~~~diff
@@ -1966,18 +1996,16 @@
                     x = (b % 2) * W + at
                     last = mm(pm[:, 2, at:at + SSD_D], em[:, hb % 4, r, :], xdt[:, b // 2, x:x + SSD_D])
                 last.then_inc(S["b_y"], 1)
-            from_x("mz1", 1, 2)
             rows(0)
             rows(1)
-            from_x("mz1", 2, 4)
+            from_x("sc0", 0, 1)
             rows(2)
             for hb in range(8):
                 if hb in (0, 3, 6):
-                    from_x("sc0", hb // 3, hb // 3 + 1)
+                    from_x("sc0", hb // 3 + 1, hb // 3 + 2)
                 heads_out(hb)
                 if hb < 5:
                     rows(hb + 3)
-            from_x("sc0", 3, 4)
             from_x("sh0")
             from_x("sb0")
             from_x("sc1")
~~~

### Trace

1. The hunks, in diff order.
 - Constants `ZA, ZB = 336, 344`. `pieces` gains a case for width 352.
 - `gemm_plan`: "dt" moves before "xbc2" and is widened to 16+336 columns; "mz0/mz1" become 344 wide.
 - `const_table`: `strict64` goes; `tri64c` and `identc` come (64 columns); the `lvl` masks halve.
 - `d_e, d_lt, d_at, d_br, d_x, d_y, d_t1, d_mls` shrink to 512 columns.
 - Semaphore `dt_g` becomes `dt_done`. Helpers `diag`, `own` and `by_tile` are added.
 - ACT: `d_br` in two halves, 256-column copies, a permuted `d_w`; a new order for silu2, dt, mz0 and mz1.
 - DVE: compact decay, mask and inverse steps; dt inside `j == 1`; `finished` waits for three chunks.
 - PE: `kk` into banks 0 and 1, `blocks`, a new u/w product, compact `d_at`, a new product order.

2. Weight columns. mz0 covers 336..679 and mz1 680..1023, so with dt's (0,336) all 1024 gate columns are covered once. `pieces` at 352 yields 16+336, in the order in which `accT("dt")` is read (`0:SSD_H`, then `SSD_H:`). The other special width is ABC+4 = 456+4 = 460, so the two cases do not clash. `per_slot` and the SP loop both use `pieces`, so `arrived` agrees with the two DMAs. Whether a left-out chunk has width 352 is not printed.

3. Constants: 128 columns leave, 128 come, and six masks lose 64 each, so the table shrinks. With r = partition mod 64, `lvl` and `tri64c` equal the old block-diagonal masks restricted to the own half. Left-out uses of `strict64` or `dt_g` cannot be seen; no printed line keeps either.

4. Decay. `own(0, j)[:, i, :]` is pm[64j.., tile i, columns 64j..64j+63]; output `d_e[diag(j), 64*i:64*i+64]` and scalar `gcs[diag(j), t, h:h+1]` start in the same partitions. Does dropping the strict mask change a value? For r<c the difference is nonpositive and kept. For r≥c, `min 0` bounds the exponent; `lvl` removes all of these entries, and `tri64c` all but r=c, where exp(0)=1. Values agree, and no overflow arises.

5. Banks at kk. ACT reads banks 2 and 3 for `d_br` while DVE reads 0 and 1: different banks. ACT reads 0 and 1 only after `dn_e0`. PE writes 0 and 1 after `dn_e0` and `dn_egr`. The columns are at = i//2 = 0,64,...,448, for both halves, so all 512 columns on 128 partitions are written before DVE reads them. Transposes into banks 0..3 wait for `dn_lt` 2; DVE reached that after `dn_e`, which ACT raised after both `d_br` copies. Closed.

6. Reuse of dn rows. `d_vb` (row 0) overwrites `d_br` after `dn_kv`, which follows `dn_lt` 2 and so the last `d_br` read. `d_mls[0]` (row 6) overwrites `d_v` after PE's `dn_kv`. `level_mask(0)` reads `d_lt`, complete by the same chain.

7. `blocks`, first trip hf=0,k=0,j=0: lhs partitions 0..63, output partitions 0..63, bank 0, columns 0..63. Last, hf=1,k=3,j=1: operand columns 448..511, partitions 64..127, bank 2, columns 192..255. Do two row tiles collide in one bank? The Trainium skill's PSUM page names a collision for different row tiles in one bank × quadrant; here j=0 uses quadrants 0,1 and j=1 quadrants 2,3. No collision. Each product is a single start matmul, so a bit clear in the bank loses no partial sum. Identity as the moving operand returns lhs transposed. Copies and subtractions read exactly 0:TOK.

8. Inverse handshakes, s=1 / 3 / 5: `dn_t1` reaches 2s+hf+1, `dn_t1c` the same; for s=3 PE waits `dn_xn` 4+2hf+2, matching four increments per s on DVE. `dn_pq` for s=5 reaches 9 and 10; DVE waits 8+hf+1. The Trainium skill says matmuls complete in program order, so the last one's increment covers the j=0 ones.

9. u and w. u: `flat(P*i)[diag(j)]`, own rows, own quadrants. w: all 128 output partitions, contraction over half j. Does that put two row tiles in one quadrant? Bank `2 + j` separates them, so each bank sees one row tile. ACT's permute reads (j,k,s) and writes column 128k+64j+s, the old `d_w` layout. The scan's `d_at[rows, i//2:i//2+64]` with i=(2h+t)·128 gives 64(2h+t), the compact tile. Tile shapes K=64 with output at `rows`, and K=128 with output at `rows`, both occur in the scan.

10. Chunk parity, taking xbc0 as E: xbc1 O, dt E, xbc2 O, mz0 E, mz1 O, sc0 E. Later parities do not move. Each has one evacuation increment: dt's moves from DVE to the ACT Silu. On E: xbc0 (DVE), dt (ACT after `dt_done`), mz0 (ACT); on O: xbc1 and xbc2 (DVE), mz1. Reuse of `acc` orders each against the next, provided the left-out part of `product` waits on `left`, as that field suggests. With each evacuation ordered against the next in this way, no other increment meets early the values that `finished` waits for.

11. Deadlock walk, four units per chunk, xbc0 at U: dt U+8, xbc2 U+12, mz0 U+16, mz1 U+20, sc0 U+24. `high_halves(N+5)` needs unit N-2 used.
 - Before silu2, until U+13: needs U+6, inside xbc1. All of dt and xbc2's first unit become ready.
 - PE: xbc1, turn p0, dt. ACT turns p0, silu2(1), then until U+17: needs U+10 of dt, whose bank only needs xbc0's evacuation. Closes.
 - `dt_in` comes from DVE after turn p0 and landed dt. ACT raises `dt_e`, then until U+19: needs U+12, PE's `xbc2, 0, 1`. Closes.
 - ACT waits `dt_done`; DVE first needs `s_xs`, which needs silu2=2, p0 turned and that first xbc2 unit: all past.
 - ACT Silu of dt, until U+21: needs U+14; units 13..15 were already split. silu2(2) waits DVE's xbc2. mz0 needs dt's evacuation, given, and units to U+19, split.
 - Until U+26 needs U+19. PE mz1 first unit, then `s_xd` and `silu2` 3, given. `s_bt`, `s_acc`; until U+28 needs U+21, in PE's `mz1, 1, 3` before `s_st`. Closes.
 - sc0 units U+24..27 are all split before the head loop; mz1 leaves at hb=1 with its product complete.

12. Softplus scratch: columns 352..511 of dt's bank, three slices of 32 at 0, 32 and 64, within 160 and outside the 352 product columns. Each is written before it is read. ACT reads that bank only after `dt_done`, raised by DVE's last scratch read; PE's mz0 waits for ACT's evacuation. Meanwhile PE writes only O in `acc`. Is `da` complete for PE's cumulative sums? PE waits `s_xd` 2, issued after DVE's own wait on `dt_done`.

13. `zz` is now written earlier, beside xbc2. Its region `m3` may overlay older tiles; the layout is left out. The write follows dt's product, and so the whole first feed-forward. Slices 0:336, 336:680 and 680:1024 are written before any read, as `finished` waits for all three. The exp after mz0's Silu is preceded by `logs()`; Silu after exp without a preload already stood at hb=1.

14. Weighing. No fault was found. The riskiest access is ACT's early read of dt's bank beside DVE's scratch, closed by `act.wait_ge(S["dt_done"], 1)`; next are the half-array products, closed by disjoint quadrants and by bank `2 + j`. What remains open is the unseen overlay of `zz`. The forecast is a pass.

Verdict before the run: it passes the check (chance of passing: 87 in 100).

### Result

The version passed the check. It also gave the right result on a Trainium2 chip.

**What you have to do**
Which of the lines above carry the string "loop"? Copy every one.

**Response for this exercise**
2. Weight columns. mz0 covers 336..679 and mz1 680..1023, so with dt's (0,336) all 1024 gate columns are covered once. `pieces` at 352 yields 16+336, in the order in which `accT("dt")` is read (`0:SSD_H`, then `SSD_H:`). The other special width is ABC+4 = 456+4 = 460, so the two cases do not clash. `per_slot` and the SP loop both use `pieces`, so `arrived` agrees with the two DMAs. Whether a left-out chunk has width 352 is not printed.
 - sc0 units U+24..27 are all split before the head loop; mz1 leaves at hb=1 with its product complete.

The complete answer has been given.